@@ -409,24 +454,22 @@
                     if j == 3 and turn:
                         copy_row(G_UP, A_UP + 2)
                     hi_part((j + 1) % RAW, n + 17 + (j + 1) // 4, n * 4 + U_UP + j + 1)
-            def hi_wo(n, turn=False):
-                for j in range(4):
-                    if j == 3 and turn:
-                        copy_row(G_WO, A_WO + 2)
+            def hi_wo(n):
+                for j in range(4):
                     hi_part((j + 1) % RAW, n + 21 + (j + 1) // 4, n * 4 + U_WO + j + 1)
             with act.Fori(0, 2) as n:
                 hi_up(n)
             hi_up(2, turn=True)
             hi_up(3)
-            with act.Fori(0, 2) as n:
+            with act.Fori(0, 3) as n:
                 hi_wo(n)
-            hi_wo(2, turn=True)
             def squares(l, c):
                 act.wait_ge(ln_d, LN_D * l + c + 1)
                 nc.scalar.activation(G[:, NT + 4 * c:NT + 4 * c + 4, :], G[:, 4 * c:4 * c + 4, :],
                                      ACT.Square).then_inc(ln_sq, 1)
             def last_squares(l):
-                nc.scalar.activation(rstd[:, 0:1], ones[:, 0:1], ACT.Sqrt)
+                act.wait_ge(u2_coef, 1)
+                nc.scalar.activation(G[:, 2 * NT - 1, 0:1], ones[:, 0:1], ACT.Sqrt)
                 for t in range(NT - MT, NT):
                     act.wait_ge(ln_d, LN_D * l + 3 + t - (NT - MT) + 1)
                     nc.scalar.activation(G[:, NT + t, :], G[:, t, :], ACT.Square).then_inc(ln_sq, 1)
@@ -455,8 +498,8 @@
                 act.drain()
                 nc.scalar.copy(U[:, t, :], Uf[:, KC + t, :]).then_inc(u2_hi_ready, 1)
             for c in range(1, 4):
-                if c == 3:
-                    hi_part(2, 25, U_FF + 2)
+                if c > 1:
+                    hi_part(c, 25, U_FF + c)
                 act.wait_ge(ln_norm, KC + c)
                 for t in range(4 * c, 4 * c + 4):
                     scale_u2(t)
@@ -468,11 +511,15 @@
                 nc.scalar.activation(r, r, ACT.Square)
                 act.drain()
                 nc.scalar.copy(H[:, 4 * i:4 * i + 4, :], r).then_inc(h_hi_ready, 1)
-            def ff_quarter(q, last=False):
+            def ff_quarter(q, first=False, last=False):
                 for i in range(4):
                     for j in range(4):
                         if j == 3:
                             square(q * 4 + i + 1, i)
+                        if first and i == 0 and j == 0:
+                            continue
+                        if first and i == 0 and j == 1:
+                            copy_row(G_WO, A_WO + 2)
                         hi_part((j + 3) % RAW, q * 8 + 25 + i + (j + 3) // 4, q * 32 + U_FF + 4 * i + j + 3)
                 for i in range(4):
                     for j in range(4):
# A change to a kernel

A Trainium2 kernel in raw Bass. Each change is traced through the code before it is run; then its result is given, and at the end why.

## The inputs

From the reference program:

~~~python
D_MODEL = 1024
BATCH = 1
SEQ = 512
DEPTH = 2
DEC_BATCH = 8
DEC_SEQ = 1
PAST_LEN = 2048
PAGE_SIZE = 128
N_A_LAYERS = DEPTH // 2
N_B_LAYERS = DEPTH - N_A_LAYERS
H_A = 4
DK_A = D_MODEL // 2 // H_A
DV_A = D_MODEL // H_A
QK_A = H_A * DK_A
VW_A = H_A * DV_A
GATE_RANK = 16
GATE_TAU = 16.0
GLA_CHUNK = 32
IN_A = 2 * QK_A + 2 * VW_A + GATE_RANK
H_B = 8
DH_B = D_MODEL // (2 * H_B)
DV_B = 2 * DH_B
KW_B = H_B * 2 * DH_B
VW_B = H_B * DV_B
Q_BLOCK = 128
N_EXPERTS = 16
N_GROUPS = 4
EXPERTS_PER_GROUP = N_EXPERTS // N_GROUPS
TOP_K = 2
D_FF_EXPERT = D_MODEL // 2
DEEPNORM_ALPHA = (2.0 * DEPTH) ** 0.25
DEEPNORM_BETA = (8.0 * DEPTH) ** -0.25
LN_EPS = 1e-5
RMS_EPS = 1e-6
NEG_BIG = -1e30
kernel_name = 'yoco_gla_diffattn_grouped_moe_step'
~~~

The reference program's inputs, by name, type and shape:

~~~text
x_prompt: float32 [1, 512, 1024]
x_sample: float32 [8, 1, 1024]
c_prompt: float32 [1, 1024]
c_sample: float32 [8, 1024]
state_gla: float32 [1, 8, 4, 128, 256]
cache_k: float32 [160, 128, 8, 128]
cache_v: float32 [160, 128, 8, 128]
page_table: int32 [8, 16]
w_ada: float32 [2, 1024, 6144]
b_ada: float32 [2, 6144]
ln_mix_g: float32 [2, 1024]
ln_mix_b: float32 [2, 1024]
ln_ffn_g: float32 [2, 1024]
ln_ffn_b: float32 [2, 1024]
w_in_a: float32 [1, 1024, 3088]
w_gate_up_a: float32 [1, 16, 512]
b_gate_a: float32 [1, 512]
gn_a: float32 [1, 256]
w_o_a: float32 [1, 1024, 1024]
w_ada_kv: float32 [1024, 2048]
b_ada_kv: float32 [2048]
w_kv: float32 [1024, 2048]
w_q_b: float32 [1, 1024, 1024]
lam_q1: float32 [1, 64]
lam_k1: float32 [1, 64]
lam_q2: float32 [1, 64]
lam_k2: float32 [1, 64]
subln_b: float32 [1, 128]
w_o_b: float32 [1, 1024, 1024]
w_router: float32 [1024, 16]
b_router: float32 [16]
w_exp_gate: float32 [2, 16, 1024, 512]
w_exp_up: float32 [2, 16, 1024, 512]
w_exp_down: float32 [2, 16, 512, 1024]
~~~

++++++++++++++++++++

→ What the task requires
Gather every line from the listing above in which the word "with" appears.

→ Response
             with act.Fori(0, 2) as n:
-            with act.Fori(0, 2) as n:
+            with act.Fori(0, 3) as n:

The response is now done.